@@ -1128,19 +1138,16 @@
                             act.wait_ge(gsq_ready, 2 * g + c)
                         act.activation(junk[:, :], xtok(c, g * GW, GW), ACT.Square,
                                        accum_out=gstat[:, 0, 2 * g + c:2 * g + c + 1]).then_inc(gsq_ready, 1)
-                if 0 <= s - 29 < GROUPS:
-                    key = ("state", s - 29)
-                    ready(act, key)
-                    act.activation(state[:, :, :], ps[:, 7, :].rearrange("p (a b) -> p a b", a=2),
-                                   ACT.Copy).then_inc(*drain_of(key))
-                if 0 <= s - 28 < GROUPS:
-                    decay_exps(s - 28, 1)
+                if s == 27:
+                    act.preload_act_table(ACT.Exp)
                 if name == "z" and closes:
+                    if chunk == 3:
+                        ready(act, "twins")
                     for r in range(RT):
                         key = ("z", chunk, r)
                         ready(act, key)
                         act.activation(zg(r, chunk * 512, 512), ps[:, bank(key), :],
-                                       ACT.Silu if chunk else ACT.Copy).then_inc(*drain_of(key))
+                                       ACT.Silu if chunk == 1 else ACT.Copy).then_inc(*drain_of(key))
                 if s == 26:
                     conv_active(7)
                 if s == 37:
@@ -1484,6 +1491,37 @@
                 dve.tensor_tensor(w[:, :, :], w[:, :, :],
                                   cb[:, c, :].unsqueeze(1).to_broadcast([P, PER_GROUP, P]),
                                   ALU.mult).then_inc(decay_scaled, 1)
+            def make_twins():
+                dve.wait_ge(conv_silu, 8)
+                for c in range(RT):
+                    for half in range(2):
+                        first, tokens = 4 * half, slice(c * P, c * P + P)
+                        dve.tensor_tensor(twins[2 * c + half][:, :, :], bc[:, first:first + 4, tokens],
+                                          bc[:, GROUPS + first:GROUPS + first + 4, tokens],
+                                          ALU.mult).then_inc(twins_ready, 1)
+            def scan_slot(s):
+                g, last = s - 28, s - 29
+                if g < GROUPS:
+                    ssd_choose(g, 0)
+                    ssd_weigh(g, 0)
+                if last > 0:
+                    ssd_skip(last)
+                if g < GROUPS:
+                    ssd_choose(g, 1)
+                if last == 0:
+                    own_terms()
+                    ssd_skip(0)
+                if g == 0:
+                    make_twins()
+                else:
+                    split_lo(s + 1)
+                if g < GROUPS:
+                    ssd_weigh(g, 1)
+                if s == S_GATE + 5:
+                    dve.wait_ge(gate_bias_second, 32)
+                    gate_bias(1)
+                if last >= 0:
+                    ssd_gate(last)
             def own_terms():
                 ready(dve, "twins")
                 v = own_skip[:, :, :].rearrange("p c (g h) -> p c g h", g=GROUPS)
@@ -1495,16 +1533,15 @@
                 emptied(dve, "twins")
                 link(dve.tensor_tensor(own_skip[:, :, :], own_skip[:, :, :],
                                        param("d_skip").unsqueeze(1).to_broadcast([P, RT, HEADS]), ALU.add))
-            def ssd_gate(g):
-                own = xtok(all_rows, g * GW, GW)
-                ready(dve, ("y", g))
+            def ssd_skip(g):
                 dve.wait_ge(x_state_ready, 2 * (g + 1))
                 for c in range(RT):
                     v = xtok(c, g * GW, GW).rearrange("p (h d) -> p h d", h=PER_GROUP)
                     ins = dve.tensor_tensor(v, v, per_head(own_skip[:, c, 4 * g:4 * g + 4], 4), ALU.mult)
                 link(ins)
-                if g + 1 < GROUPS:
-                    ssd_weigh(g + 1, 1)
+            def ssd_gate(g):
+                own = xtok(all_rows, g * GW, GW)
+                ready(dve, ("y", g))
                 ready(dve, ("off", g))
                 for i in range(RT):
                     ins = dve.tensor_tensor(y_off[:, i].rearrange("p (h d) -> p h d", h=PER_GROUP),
- - -
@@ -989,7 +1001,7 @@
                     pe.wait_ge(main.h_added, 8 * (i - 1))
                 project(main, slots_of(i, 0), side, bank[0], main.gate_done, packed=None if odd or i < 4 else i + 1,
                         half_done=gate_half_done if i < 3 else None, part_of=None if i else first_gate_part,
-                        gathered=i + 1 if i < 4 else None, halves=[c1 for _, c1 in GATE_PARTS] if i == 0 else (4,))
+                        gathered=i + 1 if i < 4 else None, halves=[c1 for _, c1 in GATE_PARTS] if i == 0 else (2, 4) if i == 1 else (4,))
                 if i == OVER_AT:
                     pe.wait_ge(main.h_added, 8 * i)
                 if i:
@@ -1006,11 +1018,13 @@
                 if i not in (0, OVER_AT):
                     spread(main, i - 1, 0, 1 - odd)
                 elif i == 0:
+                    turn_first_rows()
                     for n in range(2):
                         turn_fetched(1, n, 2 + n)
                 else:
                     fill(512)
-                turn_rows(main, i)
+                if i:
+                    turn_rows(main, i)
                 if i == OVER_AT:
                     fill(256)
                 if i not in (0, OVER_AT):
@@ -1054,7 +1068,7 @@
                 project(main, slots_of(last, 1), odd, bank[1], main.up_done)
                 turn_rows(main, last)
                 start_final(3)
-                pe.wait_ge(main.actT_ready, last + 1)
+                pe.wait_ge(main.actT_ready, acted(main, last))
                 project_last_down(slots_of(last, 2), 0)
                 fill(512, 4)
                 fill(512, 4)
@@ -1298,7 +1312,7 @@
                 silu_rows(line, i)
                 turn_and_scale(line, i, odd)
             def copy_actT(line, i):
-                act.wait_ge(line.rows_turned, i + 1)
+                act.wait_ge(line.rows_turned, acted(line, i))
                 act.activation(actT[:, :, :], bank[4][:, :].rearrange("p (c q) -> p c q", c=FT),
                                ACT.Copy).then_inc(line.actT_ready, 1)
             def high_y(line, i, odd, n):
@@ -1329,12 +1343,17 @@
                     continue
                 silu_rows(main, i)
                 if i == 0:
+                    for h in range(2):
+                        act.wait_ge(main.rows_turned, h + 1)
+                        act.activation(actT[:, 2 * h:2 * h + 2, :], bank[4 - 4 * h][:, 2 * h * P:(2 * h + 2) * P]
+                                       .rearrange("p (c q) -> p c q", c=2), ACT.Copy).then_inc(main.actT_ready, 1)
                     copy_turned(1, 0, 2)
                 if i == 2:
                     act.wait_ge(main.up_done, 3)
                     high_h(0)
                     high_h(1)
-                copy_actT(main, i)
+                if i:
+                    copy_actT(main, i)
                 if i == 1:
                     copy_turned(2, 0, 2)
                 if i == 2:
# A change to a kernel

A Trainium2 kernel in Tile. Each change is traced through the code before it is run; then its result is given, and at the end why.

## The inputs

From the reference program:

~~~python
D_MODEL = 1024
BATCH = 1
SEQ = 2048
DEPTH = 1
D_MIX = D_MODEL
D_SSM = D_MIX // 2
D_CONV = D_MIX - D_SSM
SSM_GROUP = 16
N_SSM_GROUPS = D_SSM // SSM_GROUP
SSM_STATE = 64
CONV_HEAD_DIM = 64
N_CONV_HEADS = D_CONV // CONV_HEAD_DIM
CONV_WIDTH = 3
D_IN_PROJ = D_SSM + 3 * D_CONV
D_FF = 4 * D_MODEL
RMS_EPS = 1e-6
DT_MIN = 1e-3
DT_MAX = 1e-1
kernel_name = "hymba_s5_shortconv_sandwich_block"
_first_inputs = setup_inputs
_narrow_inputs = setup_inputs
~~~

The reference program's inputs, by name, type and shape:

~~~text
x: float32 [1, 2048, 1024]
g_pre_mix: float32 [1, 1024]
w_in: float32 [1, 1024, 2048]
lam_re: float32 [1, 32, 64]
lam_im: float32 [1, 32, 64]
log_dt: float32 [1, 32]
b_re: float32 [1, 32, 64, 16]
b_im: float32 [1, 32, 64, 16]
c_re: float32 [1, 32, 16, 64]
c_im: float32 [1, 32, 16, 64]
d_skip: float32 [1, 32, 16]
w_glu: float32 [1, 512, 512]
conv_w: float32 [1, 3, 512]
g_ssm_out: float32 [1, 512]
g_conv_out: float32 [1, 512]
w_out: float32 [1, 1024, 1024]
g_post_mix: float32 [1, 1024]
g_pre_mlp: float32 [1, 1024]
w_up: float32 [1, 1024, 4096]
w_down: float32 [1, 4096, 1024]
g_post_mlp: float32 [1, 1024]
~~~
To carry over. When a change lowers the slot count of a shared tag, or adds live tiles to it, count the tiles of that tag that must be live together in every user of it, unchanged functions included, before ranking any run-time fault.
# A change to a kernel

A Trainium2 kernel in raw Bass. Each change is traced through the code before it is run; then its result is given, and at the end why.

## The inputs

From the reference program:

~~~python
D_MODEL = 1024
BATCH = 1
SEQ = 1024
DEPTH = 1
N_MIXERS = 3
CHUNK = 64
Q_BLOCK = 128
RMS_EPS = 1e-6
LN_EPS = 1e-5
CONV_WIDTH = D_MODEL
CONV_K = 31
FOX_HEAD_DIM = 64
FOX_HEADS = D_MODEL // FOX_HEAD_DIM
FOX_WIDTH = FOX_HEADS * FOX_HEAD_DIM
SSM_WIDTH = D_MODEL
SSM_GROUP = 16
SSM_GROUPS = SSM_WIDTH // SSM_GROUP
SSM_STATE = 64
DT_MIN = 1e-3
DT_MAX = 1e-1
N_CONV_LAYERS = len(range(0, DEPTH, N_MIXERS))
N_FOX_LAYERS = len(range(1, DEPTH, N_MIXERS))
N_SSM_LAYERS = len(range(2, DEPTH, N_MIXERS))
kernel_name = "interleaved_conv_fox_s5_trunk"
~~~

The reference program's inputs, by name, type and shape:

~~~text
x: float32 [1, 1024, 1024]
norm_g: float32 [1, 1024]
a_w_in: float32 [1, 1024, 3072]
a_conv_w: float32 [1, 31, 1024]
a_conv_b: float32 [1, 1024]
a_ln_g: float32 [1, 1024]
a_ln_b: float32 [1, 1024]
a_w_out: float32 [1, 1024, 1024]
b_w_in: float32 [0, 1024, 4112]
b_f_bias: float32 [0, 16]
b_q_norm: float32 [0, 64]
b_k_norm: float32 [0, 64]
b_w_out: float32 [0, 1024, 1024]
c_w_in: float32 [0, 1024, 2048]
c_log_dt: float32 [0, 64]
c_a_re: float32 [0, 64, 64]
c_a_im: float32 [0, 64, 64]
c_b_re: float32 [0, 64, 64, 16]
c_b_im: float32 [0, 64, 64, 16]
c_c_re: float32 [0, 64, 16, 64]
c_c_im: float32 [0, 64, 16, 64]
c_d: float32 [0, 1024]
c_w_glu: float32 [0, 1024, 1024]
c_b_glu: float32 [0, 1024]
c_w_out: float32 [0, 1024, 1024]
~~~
- - -
WHAT NEEDS TO BE DONE: After locating the line with "CONV_WIDTH = 3" in the material above, return it and each line after it exactly, ending at the line with "N_FOX_LAYERS = len(range(1, DEPTH, N_MIXERS))".

TASK SOLUTION:
CONV_WIDTH = 3
D_IN_PROJ = D_SSM + 3 * D_CONV
D_FF = 4 * D_MODEL
RMS_EPS = 1e-6
DT_MIN = 1e-3
DT_MAX = 1e-1
kernel_name = "hymba_s5_shortconv_sandwich_block"
_first_inputs = setup_inputs
_narrow_inputs = setup_inputs
~~~

The reference program's inputs, by name, type and shape:

~~~text
x: float32 [1, 2048, 1024]
g_pre_mix: float32 [1, 1024]
w_in: float32 [1, 1024, 2048]
lam_re: float32 [1, 32, 64]
lam_im: float32 [1, 32, 64]
log_dt: float32 [1, 32]
b_re: float32 [1, 32, 64, 16]
b_im: float32 [1, 32, 64, 16]
c_re: float32 [1, 32, 16, 64]
c_im: float32 [1, 32, 16, 64]
d_skip: float32 [1, 32, 16]
w_glu: float32 [1, 512, 512]
conv_w: float32 [1, 3, 512]
g_ssm_out: float32 [1, 512]
g_conv_out: float32 [1, 512]
w_out: float32 [1, 1024, 1024]
g_post_mix: float32 [1, 1024]
g_pre_mlp: float32 [1, 1024]
w_up: float32 [1, 1024, 4096]
w_down: float32 [1, 4096, 1024]
g_post_mlp: float32 [1, 1024]
~~~
To carry over. When a change lowers the slot count of a shared tag, or adds live tiles to it, count the tiles of that tag that must be live together in every user of it, unchanged functions included, before ranking any run-time fault.
# A change to a kernel

A Trainium2 kernel in raw Bass. Each change is traced through the code before it is run; then its result is given, and at the end why.

## The inputs

From the reference program:

~~~python
D_MODEL = 1024
BATCH = 1
SEQ = 1024
DEPTH = 1
N_MIXERS = 3
CHUNK = 64
Q_BLOCK = 128
RMS_EPS = 1e-6
LN_EPS = 1e-5
CONV_WIDTH = D_MODEL
CONV_K = 31
FOX_HEAD_DIM = 64
FOX_HEADS = D_MODEL // FOX_HEAD_DIM
FOX_WIDTH = FOX_HEADS * FOX_HEAD_DIM
SSM_WIDTH = D_MODEL
SSM_GROUP = 16
SSM_GROUPS = SSM_WIDTH // SSM_GROUP
SSM_STATE = 64
DT_MIN = 1e-3
DT_MAX = 1e-1
N_CONV_LAYERS = len(range(0, DEPTH, N_MIXERS))
N_FOX_LAYERS = len(range(1, DEPTH, N_MIXERS))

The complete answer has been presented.